Work instructions:
Could you please output all of the records exactly?

[Saved data entries]
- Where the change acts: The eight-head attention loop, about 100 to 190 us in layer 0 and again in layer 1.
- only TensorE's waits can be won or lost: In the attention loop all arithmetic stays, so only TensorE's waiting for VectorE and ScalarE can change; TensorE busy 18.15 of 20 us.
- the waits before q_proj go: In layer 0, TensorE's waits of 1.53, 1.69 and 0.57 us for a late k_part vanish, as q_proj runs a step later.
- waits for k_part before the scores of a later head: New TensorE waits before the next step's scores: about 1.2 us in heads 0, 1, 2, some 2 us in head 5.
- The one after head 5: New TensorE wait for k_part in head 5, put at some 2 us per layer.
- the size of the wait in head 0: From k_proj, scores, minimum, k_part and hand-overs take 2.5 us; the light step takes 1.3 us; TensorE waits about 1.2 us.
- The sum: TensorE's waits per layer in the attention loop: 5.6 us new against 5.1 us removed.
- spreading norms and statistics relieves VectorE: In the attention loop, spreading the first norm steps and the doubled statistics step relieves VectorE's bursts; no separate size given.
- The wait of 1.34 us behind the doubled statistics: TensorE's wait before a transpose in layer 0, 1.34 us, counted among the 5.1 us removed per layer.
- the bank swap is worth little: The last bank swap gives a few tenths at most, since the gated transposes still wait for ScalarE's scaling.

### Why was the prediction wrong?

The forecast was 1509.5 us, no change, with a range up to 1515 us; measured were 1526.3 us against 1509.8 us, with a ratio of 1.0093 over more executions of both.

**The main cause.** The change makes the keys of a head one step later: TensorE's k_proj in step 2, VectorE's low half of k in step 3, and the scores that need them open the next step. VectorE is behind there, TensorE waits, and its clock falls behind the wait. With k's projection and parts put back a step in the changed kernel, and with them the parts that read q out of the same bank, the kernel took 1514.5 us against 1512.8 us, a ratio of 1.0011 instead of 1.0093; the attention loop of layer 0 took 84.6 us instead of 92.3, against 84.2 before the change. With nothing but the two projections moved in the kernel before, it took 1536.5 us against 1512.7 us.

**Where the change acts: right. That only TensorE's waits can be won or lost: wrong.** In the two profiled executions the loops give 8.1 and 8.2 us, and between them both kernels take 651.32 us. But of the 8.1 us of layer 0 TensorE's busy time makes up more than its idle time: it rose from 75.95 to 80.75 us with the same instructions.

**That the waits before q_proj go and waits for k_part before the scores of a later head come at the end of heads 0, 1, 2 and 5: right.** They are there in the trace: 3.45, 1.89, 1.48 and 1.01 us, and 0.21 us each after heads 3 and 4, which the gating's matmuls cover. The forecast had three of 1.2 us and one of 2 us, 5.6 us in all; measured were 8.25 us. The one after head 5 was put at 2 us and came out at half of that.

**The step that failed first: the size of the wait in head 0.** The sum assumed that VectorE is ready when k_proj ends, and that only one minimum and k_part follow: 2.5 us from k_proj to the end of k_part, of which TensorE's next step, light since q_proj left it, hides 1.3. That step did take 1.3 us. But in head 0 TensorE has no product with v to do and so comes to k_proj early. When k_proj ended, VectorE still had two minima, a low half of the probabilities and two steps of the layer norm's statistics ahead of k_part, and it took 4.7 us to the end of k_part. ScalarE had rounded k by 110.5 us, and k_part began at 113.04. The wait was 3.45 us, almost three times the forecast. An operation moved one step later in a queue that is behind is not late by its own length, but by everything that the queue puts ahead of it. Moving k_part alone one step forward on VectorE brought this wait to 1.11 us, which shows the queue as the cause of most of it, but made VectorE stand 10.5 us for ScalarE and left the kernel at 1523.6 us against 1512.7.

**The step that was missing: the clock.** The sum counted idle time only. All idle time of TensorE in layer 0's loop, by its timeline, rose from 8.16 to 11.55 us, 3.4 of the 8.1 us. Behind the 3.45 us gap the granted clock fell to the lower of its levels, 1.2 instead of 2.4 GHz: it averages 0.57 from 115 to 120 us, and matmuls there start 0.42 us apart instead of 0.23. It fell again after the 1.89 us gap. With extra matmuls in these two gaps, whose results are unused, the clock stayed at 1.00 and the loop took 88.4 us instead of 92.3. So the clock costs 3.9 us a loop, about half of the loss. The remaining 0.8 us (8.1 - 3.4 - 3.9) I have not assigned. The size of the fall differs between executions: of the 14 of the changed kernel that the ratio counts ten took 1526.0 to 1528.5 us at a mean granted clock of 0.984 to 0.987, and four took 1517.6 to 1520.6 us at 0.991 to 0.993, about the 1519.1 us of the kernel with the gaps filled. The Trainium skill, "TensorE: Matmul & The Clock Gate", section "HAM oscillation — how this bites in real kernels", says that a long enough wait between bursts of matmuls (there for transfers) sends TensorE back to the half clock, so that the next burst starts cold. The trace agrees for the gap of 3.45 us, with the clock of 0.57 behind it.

Task solution:
- Where the change acts: The eight-head attention loop, about 100 to 190 us in layer 0 and again in layer 1.
- only TensorE's waits can be won or lost: In the attention loop all arithmetic stays, so only TensorE's waiting for VectorE and ScalarE can change; TensorE busy 18.15 of 20 us.
- the waits before q_proj go: In layer 0, TensorE's waits of 1.53, 1.69 and 0.57 us for a late k_part vanish, as q_proj runs a step later.
- waits for k_part before the scores of a later head: New TensorE waits before the next step's scores: about 1.2 us in heads 0, 1, 2, some 2 us in head 5.
- The one after head 5: New TensorE wait for k_part in head 5, put at some 2 us per layer.
- the size of the wait in head 0: From k_proj, scores, minimum, k_part and hand-overs take 2.5 us; the light step takes 1.3 us; TensorE waits about 1.2 us.
- The sum: TensorE's waits per layer in the attention loop: 5.6 us new against 5.1 us removed.
- spreading norms and statistics relieves VectorE: In the attention loop, spreading the first norm steps and the doubled statistics step relieves VectorE's bursts; no separate size given.
- The wait of 1.34 us behind the doubled statistics: TensorE's wait before a transpose in layer 0, 1.34 us, counted among the 5.1 us removed per layer.
- the bank swap is worth little: The last bank swap gives a few tenths at most, since the gated transposes still wait for ScalarE's scaling.

### Why was the prediction wrong?

The forecast was 1509.5 us, no change, with a range up to 1515 us; measured were 1526.3 us against 1509.8 us, with a ratio of 1.0093 over more executions of both.

**The main cause.** The change makes the keys of a head one step later: TensorE's k_proj in step 2, VectorE's low half of k in step 3, and the scores that need them open the next step. VectorE is behind there, TensorE waits, and its clock falls behind the wait. With k's projection and parts put back a step in the changed kernel, and with them the parts that read q out of the same bank, the kernel took 1514.5 us against 1512.8 us, a ratio of 1.0011 instead of 1.0093; the attention loop of layer 0 took 84.6 us instead of 92.3, against 84.2 before the change. With nothing but the two projections moved in the kernel before, it took 1536.5 us against 1512.7 us.

**Where the change acts: right. That only TensorE's waits can be won or lost: wrong.** In the two profiled executions the loops give 8.1 and 8.2 us, and between them both kernels take 651.32 us. But of the 8.1 us of layer 0 TensorE's busy time makes up more than its idle time: it rose from 75.95 to 80.75 us with the same instructions.

**That the waits before q_proj go and waits for k_part before the scores of a later head come at the end of heads 0, 1, 2 and 5: right.** They are there in the trace: 3.45, 1.89, 1.48 and 1.01 us, and 0.21 us each after heads 3 and 4, which the gating's matmuls cover. The forecast had three of 1.2 us and one of 2 us, 5.6 us in all; measured were 8.25 us. The one after head 5 was put at 2 us and came out at half of that.

**The step that failed first: the size of the wait in head 0.** The sum assumed that VectorE is ready when k_proj ends, and that only one minimum and k_part follow: 2.5 us from k_proj to the end of k_part, of which TensorE's next step, light since q_proj left it, hides 1.3. That step did take 1.3 us. But in head 0 TensorE has no product with v to do and so comes to k_proj early. When k_proj ended, VectorE still had two minima, a low half of the probabilities and two steps of the layer norm's statistics ahead of k_part, and it took 4.7 us to the end of k_part. ScalarE had rounded k by 110.5 us, and k_part began at 113.04. The wait was 3.45 us, almost three times the forecast. An operation moved one step later in a queue that is behind is not late by its own length, but by everything that the queue puts ahead of it. Moving k_part alone one step forward on VectorE brought this wait to 1.11 us, which shows the queue as the cause of most of it, but made VectorE stand 10.5 us for ScalarE and left the kernel at 1523.6 us against 1512.7.

**The step that was missing: the clock.** The sum counted idle time only. All idle time of TensorE in layer 0's loop, by its timeline, rose from 8.16 to 11.55 us, 3.4 of the 8.1 us. Behind the 3.45 us gap the granted clock fell to the lower of its levels, 1.2 instead of 2.4 GHz: it averages 0.57 from 115 to 120 us, and matmuls there start 0.42 us apart instead of 0.23. It fell again after the 1.89 us gap. With extra matmuls in these two gaps, whose results are unused, the clock stayed at 1.00 and the loop took 88.4 us instead of 92.3. So the clock costs 3.9 us a loop, about half of the loss. The remaining 0.8 us (8.1 - 3.4 - 3.9) I have not assigned. The size of the fall differs between executions: of the 14 of the changed kernel that the ratio counts ten took 1526.0 to 1528.5 us at a mean granted clock of 0.984 to 0.987, and four took 1517.6 to 1520.6 us at 0.991 to 0.993, about the 1519.1 us of the kernel with the gaps filled. The Trainium skill, "TensorE: Matmul & The Clock Gate", section "HAM oscillation — how this bites in real kernels", says that a long enough wait between bursts of matmuls (there for transfers) sends TensorE back to the half clock, so that the next burst starts cold. The trace agrees for the gap of 3.45 us, with the clock of 0.57 behind it.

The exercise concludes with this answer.